◆ **PROBLEM STATEMENT**
From the records below, print exactly the lines starting at the one containing "- Warm-up matmuls" and ending at the one containing "- Top level: five", ends included, and nothing else.

== AVAILABLE RECORDS

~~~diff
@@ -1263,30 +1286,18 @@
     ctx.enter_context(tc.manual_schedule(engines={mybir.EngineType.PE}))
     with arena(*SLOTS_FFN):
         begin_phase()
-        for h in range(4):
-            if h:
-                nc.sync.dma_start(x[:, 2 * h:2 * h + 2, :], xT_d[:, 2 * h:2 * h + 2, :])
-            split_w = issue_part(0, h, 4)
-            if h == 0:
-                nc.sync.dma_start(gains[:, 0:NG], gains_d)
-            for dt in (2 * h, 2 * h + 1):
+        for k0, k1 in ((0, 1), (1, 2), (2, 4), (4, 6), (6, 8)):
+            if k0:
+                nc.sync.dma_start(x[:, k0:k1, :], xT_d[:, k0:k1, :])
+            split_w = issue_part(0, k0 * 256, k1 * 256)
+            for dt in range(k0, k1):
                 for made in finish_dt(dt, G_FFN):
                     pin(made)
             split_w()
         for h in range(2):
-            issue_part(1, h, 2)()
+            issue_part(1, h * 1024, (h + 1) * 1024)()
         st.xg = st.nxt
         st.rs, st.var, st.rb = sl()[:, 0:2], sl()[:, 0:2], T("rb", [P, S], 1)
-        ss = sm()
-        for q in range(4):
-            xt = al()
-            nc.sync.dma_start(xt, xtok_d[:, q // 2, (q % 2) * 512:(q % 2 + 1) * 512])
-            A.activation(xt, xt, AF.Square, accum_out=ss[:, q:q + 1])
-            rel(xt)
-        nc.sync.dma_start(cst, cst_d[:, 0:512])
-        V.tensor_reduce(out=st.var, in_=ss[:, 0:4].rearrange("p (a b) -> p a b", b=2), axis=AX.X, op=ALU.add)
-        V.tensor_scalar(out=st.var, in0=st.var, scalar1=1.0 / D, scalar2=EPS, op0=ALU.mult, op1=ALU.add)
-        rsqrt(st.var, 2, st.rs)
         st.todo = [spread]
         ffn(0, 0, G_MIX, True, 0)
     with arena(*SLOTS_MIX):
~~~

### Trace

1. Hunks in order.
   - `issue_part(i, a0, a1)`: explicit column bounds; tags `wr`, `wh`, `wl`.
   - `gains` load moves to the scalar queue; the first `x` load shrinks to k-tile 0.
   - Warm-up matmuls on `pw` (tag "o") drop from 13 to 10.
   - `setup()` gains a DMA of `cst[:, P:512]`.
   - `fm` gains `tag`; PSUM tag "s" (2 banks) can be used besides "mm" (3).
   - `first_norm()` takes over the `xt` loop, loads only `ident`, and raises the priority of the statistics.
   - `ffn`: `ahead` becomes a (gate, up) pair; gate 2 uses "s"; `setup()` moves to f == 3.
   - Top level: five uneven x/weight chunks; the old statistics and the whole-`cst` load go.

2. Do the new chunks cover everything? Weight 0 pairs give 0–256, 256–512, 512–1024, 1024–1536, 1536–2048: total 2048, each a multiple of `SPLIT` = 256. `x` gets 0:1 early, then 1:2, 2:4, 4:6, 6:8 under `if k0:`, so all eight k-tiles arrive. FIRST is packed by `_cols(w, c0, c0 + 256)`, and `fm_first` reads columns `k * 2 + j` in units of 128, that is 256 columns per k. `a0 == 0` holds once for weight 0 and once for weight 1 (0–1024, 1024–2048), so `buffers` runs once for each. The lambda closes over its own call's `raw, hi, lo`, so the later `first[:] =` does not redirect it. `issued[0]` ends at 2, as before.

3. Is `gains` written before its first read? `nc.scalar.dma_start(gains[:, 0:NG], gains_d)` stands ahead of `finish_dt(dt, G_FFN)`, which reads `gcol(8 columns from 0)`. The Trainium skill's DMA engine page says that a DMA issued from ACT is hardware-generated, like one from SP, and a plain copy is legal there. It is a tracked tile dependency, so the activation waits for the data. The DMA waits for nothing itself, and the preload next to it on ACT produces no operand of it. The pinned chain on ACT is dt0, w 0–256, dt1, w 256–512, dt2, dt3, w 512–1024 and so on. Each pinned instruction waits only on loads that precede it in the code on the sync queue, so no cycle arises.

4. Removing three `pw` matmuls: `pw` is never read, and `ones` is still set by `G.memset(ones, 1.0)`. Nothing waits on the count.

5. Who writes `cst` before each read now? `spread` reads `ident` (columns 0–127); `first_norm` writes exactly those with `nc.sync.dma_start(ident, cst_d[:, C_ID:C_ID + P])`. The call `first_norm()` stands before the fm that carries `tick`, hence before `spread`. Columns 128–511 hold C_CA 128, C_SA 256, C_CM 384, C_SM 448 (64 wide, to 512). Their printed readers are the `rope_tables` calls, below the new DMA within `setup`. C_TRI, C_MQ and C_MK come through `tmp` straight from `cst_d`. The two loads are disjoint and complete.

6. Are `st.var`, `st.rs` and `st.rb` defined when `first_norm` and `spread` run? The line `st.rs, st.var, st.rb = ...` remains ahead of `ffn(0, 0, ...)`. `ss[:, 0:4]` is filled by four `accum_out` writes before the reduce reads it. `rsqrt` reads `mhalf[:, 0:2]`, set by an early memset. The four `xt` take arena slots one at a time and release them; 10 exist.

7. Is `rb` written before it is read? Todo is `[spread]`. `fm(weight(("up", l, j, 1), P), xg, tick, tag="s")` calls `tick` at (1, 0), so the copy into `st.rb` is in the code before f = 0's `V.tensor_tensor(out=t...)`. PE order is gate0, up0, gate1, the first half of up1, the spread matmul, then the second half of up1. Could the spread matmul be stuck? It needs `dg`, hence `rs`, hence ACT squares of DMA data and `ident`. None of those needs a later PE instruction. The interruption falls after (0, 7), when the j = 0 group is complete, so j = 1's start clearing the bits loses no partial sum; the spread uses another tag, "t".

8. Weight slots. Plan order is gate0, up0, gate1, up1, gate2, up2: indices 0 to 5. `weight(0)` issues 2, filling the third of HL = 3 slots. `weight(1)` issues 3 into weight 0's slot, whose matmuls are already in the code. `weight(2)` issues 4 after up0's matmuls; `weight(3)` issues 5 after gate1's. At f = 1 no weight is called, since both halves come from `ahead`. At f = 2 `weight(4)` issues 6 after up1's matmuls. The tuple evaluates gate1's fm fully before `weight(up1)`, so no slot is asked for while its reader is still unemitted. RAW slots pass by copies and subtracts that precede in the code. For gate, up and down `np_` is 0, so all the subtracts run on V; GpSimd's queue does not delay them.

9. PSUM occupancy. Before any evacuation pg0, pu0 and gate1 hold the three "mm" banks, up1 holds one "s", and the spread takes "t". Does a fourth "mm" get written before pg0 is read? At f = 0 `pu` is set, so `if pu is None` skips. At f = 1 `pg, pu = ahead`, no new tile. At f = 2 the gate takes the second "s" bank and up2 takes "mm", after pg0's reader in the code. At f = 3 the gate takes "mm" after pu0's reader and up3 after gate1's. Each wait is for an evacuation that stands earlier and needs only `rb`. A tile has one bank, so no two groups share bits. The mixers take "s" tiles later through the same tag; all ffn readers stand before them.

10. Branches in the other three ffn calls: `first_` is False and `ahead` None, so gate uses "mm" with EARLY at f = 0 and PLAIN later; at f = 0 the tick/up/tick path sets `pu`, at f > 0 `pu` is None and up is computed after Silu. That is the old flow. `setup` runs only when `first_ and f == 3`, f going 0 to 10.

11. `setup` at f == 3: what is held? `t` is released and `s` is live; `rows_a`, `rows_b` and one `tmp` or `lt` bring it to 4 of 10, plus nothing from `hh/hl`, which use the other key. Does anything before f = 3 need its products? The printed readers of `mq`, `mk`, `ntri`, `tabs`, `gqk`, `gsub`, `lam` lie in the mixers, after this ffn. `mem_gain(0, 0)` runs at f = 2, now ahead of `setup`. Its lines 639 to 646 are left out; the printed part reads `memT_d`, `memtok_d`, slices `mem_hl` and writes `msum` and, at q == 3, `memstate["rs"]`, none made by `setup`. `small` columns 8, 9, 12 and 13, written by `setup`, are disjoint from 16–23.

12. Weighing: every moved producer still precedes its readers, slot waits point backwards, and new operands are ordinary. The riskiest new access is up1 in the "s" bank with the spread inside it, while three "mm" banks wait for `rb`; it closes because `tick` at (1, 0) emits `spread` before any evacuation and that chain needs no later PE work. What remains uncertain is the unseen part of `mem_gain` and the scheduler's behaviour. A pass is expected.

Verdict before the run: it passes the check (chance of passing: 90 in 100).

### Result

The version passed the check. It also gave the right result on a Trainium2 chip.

====

◆ **EXERCISE RESPONSE**
   - Warm-up matmuls on `pw` (tag "o") drop from 13 to 10.
   - `setup()` gains a DMA of `cst[:, P:512]`.
   - `fm` gains `tag`; PSUM tag "s" (2 banks) can be used besides "mm" (3).
   - `first_norm()` takes over the `xt` loop, loads only `ident`, and raises the priority of the statistics.
   - `ffn`: `ahead` becomes a (gate, up) pair; gate 2 uses "s"; `setup()` moves to f == 3.
   - Top level: five uneven x/weight chunks; the old statistics and the whole-`cst` load go.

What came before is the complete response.